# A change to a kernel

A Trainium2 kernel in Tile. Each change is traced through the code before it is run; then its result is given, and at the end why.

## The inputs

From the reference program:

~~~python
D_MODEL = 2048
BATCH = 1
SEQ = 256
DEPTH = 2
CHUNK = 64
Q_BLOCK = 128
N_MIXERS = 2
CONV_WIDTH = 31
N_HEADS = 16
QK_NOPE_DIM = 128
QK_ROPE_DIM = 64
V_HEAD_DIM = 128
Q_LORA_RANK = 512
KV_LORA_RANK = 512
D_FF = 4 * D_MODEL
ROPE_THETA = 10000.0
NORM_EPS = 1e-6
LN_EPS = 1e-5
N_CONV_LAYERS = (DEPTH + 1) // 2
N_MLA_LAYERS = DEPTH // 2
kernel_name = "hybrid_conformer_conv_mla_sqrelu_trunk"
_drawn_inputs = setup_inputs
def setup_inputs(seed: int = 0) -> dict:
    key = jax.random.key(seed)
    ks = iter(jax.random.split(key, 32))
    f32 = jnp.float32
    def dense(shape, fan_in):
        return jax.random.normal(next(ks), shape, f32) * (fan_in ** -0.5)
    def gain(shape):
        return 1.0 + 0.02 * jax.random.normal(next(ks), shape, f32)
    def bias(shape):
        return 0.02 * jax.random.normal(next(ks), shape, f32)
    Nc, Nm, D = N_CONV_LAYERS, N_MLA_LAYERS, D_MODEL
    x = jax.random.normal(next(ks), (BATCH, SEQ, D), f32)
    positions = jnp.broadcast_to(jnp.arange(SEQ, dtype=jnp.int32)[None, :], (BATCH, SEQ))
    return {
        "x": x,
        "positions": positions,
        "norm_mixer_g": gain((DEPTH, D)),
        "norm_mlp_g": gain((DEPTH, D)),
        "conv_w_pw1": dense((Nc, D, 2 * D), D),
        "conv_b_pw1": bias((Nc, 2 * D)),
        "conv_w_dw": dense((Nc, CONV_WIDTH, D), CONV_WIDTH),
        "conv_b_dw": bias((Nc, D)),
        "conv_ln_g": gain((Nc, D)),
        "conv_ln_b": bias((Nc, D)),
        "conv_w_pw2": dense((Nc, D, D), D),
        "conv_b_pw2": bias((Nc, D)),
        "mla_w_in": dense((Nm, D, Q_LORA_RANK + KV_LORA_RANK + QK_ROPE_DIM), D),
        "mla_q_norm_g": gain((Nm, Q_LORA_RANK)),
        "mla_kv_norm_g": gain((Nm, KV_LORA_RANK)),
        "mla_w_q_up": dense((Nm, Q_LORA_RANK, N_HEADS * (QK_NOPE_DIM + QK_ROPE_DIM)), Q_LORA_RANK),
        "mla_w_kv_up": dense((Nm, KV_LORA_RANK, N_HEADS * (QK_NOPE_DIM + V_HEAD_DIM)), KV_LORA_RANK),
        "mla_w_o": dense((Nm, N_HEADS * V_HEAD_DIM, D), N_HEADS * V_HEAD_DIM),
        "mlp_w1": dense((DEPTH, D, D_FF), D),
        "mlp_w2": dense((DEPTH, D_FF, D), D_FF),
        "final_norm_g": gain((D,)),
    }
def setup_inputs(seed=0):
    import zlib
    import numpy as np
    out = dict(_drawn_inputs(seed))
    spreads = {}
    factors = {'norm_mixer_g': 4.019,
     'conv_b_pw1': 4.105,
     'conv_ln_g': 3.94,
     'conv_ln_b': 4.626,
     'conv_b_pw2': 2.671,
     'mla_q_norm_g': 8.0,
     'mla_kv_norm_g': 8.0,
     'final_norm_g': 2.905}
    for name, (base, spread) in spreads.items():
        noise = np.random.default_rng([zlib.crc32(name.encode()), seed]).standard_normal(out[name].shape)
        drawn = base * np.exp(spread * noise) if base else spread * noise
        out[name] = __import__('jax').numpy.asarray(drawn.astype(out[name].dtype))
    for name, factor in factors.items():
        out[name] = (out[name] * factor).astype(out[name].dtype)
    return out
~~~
——
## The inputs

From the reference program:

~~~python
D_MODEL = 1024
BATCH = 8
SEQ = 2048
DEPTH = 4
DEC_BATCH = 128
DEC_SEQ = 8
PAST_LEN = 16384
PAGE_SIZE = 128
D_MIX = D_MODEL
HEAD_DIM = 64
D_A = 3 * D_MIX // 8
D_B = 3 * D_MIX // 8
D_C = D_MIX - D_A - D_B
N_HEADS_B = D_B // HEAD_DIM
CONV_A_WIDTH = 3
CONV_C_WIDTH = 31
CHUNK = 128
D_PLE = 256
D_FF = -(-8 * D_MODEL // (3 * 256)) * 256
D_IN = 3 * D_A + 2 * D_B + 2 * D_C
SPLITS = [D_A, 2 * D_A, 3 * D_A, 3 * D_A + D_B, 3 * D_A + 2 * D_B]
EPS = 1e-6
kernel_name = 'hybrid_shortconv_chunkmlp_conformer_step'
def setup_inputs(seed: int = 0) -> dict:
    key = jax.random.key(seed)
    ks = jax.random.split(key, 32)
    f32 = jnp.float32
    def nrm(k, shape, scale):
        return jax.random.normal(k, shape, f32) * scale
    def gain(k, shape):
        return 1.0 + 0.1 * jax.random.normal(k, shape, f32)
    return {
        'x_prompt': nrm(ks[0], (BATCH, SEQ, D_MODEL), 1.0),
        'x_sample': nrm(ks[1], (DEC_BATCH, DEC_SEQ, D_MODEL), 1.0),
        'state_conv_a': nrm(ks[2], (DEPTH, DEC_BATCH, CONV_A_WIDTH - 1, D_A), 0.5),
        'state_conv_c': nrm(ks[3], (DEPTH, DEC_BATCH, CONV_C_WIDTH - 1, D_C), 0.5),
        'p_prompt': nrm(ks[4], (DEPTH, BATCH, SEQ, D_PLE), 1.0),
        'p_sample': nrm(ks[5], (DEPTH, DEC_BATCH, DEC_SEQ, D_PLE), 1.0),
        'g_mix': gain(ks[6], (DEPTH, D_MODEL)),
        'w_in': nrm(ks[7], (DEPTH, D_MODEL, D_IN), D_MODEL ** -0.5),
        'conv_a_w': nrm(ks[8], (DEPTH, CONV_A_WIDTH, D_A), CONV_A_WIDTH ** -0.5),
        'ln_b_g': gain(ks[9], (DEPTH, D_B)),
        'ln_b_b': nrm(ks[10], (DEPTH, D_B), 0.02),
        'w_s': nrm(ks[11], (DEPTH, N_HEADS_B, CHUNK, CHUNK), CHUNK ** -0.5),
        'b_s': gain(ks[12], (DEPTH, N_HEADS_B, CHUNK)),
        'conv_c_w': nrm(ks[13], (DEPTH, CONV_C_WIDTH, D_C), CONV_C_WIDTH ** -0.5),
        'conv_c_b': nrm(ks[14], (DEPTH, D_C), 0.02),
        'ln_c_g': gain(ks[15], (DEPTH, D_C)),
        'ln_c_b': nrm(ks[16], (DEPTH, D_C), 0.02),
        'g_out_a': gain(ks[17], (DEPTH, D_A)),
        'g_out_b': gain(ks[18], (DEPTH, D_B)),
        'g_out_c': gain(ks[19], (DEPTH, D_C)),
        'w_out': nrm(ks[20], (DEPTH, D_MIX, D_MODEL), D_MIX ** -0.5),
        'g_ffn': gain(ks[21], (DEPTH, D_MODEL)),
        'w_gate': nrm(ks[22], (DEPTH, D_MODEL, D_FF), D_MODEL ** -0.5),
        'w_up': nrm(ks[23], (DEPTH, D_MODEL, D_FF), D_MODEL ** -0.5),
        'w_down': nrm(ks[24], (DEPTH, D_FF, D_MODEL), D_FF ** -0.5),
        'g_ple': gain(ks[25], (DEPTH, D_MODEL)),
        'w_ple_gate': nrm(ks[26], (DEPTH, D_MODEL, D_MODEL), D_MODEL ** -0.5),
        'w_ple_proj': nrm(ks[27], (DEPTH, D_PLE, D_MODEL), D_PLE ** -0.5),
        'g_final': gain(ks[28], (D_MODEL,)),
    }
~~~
——
Work task
Only the lines above starting with the one with "# A change to a kernel" and going through the one with "return 0.02 *" are to be copied, word for word and with both ends kept.

Answer for the task
# A change to a kernel

A Trainium2 kernel in Tile. Each change is traced through the code before it is run; then its result is given, and at the end why.

## The inputs

From the reference program:

~~~python
D_MODEL = 2048
BATCH = 1
SEQ = 256
DEPTH = 2
CHUNK = 64
Q_BLOCK = 128
N_MIXERS = 2
CONV_WIDTH = 31
N_HEADS = 16
QK_NOPE_DIM = 128
QK_ROPE_DIM = 64
V_HEAD_DIM = 128
Q_LORA_RANK = 512
KV_LORA_RANK = 512
D_FF = 4 * D_MODEL
ROPE_THETA = 10000.0
NORM_EPS = 1e-6
LN_EPS = 1e-5
N_CONV_LAYERS = (DEPTH + 1) // 2
N_MLA_LAYERS = DEPTH // 2
kernel_name = "hybrid_conformer_conv_mla_sqrelu_trunk"
_drawn_inputs = setup_inputs
def setup_inputs(seed: int = 0) -> dict:
    key = jax.random.key(seed)
    ks = iter(jax.random.split(key, 32))
    f32 = jnp.float32
    def dense(shape, fan_in):
        return jax.random.normal(next(ks), shape, f32) * (fan_in ** -0.5)
    def gain(shape):
        return 1.0 + 0.02 * jax.random.normal(next(ks), shape, f32)
    def bias(shape):
        return 0.02 * jax.random.normal(next(ks), shape, f32)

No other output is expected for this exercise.